Set down exactly the lines below, starting at the one that contains "D_MODEL, N_GROUPS), D_MODEL" and ending at the one that contains "nrm(ks[22], (L, N_EXPERTS, D_MODEL, D_EXPERT), D_MODEL", with both of those lines included and nothing else.

━━━━━━━━━━━━━━━━

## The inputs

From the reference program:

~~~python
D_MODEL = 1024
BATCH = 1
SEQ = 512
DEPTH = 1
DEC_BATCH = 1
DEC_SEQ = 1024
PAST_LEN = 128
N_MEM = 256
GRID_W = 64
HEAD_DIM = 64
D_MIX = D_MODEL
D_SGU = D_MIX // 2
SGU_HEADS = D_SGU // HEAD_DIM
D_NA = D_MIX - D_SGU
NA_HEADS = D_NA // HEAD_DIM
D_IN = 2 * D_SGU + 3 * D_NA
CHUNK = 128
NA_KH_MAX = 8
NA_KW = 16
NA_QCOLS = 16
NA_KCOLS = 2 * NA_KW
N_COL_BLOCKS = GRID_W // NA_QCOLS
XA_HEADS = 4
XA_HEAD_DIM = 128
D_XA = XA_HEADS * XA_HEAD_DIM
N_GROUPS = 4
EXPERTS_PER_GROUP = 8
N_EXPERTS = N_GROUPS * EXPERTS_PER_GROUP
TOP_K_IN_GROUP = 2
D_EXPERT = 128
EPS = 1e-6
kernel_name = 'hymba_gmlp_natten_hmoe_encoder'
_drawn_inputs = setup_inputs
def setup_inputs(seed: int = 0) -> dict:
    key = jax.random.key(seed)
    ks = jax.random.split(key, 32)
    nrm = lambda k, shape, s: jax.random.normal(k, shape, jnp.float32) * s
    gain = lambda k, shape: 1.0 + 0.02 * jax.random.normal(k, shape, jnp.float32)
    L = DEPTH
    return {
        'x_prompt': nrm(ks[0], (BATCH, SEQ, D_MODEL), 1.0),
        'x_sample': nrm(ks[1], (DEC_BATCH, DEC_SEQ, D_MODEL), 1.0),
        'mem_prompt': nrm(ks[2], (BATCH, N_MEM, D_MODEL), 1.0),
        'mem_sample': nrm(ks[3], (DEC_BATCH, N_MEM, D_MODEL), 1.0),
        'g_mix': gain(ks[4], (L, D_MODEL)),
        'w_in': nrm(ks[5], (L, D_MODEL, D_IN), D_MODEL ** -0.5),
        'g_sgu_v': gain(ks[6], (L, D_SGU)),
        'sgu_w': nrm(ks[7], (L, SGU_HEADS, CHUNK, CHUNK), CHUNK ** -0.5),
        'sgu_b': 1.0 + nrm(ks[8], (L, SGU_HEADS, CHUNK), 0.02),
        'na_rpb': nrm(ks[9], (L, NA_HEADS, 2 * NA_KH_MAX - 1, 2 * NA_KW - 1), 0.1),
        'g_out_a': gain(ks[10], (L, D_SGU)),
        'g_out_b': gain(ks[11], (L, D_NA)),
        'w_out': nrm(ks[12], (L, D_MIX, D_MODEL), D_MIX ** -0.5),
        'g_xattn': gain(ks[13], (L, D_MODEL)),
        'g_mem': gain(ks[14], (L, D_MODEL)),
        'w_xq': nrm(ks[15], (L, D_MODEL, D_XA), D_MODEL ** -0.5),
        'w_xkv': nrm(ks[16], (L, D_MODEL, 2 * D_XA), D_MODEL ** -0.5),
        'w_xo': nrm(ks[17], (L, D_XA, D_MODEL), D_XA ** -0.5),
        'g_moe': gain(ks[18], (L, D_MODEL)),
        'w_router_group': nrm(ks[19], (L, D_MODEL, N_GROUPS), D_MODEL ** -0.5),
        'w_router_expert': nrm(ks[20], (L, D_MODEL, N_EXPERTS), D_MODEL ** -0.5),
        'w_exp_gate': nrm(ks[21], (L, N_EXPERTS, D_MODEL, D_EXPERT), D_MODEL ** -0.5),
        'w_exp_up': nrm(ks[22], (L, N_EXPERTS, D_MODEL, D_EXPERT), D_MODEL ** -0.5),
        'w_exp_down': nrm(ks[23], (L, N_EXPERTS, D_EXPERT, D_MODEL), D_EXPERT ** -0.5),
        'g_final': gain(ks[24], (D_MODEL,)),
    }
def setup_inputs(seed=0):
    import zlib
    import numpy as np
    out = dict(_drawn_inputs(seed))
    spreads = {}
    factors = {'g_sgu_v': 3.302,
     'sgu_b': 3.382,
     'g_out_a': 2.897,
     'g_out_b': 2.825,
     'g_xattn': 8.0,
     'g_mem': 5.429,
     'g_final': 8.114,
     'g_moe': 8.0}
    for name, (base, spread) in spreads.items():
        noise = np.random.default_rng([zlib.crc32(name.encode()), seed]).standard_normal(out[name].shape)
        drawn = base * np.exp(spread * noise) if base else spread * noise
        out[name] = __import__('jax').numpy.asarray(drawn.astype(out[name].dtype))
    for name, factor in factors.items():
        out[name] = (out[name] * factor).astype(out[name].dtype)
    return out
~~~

━━━━━━━━━━━━━━━━

§ **Solution to this exercise**:
        'w_router_group': nrm(ks[19], (L, D_MODEL, N_GROUPS), D_MODEL ** -0.5),
        'w_router_expert': nrm(ks[20], (L, D_MODEL, N_EXPERTS), D_MODEL ** -0.5),
        'w_exp_gate': nrm(ks[21], (L, N_EXPERTS, D_MODEL, D_EXPERT), D_MODEL ** -0.5),
        'w_exp_up': nrm(ks[22], (L, N_EXPERTS, D_MODEL, D_EXPERT), D_MODEL ** -0.5),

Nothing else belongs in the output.